# WHAT TO WORK ON
Once you find the line containing "can name it." in the data below, copy it and each following line exactly, up to and including the line containing "adds a fault.", and nothing else.
※ ※ ※
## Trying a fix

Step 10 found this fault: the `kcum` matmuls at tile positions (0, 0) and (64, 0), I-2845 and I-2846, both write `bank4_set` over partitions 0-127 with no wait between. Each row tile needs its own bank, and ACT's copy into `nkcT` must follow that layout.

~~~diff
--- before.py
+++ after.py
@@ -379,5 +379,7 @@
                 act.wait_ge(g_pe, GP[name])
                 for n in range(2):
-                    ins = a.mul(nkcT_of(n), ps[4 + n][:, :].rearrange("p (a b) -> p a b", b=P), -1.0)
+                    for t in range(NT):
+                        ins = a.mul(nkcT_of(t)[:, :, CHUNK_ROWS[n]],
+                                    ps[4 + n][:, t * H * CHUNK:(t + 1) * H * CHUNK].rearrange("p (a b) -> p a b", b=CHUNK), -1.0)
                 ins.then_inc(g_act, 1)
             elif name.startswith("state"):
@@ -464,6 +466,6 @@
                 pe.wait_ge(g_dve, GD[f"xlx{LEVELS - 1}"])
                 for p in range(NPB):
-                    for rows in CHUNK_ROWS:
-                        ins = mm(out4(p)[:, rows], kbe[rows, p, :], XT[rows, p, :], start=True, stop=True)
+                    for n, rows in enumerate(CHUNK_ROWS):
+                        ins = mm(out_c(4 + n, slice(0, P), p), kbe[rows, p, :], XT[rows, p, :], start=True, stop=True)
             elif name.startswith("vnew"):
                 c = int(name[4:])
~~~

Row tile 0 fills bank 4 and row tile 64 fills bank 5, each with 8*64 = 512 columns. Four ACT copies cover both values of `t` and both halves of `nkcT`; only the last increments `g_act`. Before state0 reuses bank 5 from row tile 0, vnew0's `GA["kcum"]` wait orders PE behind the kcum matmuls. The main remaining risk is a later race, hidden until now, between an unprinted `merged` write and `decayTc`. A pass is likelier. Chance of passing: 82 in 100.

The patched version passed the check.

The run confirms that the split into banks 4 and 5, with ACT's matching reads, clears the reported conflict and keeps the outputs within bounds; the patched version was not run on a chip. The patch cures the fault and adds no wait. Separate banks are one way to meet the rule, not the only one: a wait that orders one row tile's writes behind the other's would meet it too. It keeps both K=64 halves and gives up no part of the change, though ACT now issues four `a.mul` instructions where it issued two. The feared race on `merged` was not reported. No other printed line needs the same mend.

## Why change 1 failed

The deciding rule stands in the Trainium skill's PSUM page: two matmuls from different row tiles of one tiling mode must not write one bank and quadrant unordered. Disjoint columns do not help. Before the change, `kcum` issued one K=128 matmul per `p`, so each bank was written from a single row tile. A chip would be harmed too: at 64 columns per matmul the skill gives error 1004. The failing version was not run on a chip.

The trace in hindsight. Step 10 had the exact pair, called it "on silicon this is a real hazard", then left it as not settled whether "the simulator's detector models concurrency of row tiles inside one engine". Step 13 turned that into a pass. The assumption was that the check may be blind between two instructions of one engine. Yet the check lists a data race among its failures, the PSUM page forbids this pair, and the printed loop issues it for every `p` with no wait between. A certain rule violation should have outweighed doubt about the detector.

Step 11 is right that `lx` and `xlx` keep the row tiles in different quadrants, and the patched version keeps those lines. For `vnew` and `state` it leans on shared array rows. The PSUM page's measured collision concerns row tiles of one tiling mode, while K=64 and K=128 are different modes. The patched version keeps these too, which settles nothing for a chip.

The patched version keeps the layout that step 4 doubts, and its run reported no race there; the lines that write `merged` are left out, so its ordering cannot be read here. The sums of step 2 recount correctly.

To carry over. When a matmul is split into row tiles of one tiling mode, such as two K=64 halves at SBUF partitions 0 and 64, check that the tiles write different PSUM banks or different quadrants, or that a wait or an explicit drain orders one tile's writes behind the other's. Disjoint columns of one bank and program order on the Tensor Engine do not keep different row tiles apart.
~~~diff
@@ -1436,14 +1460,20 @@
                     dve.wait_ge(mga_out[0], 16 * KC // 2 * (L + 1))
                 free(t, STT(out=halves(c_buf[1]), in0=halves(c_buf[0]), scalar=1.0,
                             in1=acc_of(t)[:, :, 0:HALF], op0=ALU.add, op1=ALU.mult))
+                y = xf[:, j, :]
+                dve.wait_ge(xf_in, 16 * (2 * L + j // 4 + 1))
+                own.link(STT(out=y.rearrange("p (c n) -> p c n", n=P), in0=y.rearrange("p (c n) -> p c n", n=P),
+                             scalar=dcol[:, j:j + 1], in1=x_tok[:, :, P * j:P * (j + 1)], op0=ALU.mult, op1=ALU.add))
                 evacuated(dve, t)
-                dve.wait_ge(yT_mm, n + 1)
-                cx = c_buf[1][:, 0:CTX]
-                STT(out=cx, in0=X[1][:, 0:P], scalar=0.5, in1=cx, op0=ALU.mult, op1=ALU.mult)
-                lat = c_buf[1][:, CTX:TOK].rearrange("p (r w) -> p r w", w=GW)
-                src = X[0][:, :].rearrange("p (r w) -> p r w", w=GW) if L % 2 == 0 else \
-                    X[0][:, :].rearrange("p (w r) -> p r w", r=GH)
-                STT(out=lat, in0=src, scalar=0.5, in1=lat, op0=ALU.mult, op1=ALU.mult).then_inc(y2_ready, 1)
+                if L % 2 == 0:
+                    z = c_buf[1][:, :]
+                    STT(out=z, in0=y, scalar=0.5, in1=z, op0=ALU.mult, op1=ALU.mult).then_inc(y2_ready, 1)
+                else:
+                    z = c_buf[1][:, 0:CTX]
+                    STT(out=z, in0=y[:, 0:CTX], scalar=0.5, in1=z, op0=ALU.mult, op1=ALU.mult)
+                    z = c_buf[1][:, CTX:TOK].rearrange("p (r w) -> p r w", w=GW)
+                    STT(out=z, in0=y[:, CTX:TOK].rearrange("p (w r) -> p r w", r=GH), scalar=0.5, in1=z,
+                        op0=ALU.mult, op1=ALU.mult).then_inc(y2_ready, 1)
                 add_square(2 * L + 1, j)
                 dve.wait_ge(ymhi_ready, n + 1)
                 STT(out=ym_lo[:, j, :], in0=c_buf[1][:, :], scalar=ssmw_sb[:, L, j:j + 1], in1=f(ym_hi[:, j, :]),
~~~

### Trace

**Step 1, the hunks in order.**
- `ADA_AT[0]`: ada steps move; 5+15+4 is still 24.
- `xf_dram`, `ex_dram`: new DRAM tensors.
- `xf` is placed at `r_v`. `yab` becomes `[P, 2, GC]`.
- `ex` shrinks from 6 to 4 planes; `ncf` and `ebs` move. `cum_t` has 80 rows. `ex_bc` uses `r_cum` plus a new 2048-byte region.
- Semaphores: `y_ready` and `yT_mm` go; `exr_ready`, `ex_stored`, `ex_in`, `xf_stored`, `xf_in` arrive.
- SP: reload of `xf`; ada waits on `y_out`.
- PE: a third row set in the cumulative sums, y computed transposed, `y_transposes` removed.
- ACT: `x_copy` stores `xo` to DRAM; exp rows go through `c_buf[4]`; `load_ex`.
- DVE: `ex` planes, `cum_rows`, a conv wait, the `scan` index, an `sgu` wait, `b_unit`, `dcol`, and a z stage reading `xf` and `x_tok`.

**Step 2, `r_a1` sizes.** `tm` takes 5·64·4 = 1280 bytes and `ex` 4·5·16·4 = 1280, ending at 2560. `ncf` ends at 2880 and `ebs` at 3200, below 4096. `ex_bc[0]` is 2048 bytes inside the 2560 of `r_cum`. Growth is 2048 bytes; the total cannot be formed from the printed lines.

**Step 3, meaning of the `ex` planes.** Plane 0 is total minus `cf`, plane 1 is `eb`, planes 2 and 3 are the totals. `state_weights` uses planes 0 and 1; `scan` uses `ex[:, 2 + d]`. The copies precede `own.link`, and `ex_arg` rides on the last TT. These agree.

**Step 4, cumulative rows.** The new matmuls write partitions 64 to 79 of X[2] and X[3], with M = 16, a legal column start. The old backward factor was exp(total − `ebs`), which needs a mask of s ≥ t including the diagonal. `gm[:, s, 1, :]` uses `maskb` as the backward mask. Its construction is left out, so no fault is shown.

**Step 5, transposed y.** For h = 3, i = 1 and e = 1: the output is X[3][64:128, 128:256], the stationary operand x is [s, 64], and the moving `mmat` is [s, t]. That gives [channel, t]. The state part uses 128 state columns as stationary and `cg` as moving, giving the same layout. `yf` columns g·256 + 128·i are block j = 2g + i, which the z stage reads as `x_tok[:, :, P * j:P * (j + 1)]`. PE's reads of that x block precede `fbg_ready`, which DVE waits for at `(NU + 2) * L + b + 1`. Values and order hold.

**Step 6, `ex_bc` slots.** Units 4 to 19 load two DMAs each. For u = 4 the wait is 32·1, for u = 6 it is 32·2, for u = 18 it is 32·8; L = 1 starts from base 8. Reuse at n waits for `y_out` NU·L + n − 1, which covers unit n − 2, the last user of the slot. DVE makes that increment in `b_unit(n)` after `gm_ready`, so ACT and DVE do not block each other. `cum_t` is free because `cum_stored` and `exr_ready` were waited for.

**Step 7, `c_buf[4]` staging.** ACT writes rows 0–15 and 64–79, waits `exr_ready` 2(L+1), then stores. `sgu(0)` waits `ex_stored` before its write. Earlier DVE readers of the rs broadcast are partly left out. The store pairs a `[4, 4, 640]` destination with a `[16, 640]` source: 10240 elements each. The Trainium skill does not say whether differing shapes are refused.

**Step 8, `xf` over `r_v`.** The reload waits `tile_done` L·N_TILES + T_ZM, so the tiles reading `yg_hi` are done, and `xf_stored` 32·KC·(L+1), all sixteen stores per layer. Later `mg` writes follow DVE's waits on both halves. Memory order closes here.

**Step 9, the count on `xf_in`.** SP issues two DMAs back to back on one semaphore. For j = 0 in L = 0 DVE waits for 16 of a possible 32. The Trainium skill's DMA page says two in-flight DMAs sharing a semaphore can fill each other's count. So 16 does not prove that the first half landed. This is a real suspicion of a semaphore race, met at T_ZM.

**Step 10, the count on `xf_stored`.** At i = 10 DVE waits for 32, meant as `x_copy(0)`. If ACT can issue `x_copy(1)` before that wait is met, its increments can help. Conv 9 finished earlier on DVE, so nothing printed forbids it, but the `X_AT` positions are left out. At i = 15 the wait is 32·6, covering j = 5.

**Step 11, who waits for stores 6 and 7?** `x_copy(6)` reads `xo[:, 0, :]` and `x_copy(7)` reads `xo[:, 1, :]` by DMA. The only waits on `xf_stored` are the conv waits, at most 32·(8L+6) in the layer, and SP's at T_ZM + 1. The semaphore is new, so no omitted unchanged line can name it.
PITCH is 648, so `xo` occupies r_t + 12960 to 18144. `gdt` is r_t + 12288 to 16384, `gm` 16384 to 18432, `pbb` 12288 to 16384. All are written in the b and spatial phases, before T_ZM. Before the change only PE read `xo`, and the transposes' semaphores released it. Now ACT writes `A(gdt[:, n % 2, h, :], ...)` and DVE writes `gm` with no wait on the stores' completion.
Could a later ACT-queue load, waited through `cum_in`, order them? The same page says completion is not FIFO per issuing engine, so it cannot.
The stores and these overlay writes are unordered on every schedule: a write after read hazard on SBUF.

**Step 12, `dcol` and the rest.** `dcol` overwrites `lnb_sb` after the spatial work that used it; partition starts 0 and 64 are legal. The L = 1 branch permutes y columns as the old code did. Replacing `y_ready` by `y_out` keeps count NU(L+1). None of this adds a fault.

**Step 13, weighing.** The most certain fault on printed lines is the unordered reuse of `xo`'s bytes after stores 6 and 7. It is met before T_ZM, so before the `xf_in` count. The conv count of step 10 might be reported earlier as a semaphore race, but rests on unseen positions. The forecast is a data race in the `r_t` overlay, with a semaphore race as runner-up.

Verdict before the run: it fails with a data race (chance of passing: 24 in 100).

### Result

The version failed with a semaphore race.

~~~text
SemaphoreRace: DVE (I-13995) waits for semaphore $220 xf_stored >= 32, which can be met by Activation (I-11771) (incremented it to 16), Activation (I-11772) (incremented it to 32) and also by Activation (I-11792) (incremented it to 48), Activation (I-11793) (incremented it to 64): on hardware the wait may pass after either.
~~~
※ ※ ※
# EXERCISE SOLUTION
**Step 11, who waits for stores 6 and 7?** `x_copy(6)` reads `xo[:, 0, :]` and `x_copy(7)` reads `xo[:, 1, :]` by DMA. The only waits on `xf_stored` are the conv waits, at most 32·(8L+6) in the layer, and SP's at T_ZM + 1. The semaphore is new, so no omitted unchanged line can name it.
PITCH is 648, so `xo` occupies r_t + 12960 to 18144. `gdt` is r_t + 12288 to 16384, `gm` 16384 to 18432, `pbb` 12288 to 16384. All are written in the b and spatial phases, before T_ZM. Before the change only PE read `xo`, and the transposes' semaphores released it. Now ACT writes `A(gdt[:, n % 2, h, :], ...)` and DVE writes `gm` with no wait on the stores' completion.
Could a later ACT-queue load, waited through `cum_in`, order them? The same page says completion is not FIFO per issuing engine, so it cannot.
The stores and these overlay writes are unordered on every schedule: a write after read hazard on SBUF.

**Step 12, `dcol` and the rest.** `dcol` overwrites `lnb_sb` after the spatial work that used it; partition starts 0 and 64 are legal. The L = 1 branch permutes y columns as the old code did. Replacing `y_ready` by `y_out` keeps count NU(L+1). None of this adds a fault.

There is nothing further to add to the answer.